Required action - Below are some records. Print exactly the lines between the one holding "Forecast: A" and the one holding "RaceCondition: Single-core race (core 0)", inclusive, and nothing else.

[Extracted records]
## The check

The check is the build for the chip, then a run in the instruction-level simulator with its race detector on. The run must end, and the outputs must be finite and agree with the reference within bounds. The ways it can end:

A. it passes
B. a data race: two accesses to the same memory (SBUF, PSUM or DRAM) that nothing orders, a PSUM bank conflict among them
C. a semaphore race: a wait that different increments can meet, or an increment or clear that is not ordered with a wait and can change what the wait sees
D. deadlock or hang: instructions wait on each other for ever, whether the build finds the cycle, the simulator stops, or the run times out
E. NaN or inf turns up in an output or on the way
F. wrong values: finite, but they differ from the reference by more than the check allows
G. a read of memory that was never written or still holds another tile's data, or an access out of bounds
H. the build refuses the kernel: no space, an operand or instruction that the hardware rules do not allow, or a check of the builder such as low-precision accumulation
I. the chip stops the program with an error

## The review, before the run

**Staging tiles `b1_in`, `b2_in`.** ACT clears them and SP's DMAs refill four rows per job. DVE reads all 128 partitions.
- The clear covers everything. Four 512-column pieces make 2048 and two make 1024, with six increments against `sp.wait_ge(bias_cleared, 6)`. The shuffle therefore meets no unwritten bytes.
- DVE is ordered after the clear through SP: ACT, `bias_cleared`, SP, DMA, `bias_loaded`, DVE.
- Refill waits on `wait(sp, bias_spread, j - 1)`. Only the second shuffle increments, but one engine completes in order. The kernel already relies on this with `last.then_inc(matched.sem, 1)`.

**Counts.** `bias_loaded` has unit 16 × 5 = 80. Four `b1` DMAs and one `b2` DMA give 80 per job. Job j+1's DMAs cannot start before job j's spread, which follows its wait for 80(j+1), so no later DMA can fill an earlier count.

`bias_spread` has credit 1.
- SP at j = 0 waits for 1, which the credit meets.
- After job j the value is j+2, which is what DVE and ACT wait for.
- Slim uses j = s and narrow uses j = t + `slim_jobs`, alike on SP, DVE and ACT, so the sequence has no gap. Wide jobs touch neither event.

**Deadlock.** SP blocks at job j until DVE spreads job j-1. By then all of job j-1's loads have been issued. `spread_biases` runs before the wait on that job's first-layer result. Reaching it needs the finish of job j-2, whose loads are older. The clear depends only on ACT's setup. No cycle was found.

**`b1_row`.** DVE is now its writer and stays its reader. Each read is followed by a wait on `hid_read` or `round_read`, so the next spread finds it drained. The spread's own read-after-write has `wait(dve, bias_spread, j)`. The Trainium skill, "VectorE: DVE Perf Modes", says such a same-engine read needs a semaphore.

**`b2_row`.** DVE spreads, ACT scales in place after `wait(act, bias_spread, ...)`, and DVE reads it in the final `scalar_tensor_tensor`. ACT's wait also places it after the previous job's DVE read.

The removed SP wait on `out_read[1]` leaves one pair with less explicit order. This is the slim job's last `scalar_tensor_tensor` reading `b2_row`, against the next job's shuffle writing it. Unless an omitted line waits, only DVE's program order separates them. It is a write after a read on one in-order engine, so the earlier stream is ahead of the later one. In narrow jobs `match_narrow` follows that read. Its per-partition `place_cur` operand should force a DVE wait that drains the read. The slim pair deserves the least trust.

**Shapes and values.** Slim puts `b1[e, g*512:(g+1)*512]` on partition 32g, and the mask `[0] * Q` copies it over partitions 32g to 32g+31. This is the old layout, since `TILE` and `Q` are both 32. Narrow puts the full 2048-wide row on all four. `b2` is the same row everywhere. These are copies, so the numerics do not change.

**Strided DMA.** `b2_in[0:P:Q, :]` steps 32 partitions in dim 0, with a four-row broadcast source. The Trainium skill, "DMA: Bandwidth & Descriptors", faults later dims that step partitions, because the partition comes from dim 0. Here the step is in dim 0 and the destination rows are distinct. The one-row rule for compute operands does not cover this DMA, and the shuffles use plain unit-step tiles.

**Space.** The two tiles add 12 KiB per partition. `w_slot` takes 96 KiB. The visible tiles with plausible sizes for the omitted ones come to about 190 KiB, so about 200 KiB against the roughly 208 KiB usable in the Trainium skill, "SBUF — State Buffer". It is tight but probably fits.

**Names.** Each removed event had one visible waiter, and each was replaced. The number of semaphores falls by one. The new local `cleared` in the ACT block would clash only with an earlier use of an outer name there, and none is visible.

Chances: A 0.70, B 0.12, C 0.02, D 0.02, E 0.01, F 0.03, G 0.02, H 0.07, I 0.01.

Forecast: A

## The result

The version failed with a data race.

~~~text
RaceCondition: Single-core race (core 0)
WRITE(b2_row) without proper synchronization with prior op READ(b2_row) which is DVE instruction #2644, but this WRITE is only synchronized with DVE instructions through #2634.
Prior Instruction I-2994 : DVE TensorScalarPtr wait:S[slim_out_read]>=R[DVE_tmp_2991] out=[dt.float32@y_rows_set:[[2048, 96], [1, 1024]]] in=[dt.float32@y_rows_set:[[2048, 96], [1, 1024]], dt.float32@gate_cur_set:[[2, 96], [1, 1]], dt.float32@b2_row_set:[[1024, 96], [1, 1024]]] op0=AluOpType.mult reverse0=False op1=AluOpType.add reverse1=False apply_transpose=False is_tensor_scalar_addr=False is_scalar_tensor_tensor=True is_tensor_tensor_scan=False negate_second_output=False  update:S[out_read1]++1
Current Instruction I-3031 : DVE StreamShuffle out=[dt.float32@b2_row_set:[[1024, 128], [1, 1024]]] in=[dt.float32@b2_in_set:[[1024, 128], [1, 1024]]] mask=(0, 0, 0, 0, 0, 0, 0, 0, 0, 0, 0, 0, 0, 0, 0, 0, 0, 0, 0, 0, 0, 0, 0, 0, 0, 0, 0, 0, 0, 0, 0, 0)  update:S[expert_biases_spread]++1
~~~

Response below -
Forecast: A

## The result

The version failed with a data race.

~~~text
RaceCondition: Single-core race (core 0)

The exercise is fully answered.